• Dataset extract:
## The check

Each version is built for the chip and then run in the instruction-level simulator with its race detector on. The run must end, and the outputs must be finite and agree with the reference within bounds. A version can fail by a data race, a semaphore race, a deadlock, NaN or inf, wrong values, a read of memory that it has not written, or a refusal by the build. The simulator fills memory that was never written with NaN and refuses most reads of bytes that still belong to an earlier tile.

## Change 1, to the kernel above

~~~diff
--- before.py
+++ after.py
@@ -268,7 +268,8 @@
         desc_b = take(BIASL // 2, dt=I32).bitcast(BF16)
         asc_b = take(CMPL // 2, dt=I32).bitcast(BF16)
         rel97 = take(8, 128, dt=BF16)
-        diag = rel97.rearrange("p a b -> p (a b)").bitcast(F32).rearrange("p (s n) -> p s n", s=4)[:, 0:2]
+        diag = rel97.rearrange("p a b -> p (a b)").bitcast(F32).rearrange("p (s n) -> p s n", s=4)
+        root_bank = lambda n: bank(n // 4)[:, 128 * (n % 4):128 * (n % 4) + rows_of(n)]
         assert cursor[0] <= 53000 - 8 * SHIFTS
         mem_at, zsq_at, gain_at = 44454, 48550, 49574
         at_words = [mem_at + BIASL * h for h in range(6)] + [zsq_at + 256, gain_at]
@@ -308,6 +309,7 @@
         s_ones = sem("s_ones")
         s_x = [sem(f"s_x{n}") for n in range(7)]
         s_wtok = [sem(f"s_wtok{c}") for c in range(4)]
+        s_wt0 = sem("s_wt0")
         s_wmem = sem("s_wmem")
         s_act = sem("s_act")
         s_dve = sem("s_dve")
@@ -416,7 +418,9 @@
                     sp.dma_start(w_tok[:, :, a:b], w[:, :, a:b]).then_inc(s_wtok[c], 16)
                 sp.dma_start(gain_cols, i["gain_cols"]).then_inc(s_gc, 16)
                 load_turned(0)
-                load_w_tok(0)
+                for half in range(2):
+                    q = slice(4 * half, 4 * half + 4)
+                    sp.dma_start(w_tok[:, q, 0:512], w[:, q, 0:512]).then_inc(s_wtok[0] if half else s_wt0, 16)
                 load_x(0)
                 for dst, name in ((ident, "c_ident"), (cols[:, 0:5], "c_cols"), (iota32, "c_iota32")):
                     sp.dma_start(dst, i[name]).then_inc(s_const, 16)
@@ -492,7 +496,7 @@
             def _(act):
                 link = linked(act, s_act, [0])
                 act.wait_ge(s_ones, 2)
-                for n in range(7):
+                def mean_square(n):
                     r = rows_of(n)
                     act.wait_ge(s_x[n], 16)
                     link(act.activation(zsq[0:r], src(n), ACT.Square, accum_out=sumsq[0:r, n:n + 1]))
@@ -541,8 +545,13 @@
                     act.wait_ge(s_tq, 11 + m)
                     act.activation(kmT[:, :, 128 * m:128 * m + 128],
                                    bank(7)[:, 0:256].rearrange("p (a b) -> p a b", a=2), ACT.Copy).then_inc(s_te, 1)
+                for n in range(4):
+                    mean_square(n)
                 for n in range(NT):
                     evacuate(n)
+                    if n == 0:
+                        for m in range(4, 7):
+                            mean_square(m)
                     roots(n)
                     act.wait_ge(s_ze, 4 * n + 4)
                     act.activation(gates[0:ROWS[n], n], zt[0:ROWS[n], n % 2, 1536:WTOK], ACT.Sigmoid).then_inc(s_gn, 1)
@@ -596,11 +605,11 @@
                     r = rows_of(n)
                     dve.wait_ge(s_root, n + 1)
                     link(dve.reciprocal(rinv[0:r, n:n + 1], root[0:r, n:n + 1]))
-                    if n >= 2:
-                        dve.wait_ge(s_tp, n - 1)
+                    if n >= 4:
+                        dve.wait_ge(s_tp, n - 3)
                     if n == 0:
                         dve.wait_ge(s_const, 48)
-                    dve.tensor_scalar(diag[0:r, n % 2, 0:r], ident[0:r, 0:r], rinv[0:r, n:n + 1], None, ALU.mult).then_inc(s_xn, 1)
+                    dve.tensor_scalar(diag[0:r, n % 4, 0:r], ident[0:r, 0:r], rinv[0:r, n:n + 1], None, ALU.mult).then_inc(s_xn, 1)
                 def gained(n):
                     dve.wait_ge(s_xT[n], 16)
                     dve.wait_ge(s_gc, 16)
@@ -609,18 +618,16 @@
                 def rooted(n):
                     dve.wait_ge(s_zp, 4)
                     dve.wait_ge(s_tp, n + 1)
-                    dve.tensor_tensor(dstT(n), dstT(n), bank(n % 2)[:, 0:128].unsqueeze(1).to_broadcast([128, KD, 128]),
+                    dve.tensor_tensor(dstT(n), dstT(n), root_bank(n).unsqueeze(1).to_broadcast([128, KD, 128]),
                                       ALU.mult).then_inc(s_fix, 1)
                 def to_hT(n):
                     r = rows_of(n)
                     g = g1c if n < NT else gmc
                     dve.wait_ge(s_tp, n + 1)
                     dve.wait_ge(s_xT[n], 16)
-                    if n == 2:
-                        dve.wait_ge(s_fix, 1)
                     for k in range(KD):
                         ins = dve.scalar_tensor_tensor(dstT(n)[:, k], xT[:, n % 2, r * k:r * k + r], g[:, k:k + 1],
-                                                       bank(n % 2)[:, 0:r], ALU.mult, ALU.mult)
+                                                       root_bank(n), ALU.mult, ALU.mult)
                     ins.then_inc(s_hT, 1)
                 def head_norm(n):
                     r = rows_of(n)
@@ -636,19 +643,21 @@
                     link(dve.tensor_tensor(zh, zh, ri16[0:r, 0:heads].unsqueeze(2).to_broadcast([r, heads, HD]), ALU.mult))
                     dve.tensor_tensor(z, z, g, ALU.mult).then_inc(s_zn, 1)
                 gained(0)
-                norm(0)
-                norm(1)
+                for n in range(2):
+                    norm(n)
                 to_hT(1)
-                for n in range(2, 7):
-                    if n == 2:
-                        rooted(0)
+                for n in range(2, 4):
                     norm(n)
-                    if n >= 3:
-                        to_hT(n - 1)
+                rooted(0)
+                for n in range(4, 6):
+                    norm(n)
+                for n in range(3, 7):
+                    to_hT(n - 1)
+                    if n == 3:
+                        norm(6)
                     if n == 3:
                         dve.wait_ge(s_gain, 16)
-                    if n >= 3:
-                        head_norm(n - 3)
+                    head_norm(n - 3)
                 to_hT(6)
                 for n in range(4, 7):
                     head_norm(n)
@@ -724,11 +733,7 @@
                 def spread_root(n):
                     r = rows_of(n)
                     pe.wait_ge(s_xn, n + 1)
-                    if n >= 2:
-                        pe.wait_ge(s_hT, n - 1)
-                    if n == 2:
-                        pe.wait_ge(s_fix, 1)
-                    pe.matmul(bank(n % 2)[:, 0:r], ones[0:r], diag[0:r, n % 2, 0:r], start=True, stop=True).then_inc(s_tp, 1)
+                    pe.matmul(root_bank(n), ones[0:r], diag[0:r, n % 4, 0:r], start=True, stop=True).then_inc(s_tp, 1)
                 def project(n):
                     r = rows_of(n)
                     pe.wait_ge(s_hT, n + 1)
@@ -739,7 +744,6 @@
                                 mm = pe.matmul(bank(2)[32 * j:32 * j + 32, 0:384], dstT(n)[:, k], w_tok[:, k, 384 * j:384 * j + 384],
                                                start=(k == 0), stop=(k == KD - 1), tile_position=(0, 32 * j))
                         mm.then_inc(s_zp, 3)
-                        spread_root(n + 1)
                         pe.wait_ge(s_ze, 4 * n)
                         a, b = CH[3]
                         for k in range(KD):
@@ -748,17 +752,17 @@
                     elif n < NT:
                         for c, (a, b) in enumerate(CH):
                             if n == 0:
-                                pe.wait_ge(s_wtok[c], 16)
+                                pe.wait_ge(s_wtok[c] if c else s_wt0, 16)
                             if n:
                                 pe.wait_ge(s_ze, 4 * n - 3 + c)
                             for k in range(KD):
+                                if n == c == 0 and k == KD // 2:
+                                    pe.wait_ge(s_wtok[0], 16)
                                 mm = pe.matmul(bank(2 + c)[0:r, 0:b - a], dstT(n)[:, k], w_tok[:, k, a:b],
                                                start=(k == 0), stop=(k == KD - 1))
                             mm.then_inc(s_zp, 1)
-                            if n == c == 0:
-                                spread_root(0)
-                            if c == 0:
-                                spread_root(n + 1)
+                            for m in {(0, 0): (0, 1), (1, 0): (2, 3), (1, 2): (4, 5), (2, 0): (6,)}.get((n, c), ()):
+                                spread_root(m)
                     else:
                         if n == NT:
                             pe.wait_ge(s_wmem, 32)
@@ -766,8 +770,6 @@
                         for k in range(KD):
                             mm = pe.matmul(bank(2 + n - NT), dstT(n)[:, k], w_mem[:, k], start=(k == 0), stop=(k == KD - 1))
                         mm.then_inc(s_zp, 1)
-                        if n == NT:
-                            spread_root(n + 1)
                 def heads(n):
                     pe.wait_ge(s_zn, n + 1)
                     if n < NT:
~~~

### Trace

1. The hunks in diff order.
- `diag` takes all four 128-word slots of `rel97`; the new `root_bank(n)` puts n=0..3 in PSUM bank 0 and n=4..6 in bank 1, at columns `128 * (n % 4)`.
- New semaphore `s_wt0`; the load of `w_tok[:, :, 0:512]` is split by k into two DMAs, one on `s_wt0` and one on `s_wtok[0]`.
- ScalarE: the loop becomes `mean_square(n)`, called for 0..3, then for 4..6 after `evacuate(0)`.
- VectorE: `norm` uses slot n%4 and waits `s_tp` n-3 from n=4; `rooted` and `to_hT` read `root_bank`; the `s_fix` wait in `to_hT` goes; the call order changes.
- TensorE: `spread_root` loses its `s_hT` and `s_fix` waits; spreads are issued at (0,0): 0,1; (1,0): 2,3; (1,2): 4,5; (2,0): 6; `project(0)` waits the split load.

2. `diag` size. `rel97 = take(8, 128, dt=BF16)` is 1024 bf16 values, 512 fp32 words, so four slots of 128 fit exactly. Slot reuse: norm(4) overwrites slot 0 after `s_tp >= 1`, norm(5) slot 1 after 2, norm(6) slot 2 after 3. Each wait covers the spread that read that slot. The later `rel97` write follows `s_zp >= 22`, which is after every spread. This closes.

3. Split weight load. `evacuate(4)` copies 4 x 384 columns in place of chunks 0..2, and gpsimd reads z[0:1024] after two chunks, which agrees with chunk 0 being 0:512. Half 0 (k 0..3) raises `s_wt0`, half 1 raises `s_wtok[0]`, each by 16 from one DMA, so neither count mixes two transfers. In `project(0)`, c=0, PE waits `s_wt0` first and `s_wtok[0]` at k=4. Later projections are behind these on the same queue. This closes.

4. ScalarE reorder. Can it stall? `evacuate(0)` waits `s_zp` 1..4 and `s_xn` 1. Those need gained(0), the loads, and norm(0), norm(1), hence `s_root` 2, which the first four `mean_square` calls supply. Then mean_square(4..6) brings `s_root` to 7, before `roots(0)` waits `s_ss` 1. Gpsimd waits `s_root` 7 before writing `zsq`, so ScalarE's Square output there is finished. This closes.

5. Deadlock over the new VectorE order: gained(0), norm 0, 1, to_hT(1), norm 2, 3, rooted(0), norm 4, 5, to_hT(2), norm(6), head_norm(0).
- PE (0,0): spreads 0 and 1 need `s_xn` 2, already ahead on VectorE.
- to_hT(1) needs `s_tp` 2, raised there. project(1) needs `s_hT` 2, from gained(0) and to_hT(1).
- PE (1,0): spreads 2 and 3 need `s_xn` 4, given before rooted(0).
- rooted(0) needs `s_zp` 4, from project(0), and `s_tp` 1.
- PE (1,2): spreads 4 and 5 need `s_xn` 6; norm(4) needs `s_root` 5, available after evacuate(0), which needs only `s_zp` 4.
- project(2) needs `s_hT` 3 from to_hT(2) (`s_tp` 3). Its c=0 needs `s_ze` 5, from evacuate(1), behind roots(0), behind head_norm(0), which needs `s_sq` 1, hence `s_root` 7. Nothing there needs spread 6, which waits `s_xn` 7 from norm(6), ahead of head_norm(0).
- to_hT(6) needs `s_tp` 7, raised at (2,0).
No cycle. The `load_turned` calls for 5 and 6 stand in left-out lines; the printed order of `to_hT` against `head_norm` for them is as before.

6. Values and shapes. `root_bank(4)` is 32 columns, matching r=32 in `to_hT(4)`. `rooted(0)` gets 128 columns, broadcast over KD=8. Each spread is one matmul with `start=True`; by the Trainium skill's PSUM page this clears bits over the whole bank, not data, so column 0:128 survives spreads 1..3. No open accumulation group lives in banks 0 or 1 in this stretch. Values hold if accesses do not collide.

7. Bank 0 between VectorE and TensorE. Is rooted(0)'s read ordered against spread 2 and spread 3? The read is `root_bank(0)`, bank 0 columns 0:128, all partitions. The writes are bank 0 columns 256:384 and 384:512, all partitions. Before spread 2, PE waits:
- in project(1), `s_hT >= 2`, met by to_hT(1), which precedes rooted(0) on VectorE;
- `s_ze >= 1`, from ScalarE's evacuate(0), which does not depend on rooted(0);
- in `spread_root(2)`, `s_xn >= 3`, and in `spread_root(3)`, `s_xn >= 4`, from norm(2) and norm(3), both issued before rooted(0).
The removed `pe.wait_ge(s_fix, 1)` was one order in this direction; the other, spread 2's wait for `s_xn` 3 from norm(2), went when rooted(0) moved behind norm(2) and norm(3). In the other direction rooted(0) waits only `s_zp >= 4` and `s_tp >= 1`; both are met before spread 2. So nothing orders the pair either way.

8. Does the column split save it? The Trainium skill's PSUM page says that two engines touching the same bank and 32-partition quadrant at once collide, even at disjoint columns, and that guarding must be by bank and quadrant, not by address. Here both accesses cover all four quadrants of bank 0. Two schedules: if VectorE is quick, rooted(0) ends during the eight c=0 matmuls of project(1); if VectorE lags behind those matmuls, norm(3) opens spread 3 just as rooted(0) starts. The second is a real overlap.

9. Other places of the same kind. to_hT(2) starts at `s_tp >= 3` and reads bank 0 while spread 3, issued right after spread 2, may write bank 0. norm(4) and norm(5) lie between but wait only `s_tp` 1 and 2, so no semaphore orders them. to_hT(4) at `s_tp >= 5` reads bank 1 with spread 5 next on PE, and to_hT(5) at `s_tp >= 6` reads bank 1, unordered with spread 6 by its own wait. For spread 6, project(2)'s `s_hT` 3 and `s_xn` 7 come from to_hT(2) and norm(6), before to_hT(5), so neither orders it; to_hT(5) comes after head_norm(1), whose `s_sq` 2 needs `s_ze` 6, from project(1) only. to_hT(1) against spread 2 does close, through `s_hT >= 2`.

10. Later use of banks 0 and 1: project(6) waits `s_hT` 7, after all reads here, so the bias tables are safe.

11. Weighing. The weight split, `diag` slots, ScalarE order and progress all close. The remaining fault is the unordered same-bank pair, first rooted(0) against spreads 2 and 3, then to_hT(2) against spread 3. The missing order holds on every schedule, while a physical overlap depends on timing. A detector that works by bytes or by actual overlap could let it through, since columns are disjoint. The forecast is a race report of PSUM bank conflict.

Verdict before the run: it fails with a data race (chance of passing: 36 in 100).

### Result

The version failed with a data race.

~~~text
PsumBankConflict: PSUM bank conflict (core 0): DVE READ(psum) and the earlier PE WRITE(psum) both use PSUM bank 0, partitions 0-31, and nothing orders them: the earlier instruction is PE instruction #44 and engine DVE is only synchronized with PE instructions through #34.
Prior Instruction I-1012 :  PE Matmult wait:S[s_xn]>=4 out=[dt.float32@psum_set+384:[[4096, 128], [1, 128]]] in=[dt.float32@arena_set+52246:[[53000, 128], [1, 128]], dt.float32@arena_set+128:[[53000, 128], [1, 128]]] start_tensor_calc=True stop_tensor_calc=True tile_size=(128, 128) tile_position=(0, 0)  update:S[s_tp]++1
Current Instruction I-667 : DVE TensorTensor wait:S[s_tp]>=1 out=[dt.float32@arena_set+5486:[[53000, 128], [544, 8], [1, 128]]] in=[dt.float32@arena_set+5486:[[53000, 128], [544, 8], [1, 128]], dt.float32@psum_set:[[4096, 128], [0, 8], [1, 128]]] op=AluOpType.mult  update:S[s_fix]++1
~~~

...

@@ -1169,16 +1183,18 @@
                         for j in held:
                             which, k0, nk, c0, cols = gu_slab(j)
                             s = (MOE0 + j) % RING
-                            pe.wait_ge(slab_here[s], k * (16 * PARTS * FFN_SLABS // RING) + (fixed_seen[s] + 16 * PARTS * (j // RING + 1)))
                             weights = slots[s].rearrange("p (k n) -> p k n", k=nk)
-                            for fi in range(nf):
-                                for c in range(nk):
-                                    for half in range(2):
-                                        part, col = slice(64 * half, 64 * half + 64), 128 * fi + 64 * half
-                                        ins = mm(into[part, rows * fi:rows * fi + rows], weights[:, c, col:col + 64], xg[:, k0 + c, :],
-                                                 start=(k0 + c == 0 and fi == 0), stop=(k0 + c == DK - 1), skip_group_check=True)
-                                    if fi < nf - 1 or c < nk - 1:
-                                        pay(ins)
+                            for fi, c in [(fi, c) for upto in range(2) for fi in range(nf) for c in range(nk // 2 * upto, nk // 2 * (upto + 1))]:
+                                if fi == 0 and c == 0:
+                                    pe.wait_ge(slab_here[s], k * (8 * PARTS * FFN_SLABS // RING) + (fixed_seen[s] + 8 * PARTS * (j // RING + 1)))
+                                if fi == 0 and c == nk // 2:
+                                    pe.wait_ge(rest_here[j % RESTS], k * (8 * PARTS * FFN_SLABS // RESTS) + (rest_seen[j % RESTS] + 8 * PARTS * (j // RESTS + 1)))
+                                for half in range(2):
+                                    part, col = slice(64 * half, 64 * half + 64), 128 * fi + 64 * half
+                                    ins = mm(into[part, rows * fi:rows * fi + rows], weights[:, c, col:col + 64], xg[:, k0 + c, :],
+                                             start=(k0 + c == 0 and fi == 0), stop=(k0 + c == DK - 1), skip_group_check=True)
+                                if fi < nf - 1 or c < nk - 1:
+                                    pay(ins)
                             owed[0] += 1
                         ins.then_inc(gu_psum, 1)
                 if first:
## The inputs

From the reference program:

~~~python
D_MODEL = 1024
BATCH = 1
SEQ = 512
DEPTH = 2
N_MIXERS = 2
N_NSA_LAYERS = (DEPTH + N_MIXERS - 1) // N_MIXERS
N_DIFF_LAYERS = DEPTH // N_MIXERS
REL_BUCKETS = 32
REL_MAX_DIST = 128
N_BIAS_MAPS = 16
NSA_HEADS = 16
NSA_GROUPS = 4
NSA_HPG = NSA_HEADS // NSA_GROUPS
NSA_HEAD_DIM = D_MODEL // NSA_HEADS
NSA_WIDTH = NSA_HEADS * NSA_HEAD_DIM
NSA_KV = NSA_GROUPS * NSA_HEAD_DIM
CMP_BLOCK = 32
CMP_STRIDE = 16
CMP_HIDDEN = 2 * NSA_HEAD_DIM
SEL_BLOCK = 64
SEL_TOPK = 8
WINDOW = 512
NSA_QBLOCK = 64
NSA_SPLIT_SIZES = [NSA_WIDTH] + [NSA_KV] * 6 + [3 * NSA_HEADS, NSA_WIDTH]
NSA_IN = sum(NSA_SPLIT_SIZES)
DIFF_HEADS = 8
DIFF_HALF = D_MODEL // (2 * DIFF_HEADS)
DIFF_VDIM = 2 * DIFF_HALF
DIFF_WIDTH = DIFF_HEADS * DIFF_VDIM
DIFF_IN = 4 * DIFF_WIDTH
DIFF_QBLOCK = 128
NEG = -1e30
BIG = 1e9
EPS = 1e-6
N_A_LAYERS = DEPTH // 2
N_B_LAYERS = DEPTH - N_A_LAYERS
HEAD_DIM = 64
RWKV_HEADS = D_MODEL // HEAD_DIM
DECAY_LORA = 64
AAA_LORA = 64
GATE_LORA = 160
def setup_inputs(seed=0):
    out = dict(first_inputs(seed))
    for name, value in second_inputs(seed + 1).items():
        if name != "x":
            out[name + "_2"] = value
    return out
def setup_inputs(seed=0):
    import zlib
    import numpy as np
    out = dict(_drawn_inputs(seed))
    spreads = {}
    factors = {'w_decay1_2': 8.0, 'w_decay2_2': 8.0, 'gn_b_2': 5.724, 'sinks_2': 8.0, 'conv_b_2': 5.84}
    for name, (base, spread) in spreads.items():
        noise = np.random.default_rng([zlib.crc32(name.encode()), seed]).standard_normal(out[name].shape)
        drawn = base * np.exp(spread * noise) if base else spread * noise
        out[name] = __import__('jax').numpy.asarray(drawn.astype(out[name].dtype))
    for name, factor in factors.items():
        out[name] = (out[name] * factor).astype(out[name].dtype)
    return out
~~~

• Work to be completed: Taking the entries above, write out exactly the lines starting with the line containing "import numpy as np" and going on through the line containing "for name, (base, spread)", both included, and nothing else.

• Solution to this task:
    import numpy as np
    out = dict(_drawn_inputs(seed))
    spreads = {}
    factors = {'w_decay1_2': 8.0, 'w_decay2_2': 8.0, 'gn_b_2': 5.724, 'sinks_2': 8.0, 'conv_b_2': 5.84}
    for name, (base, spread) in spreads.items():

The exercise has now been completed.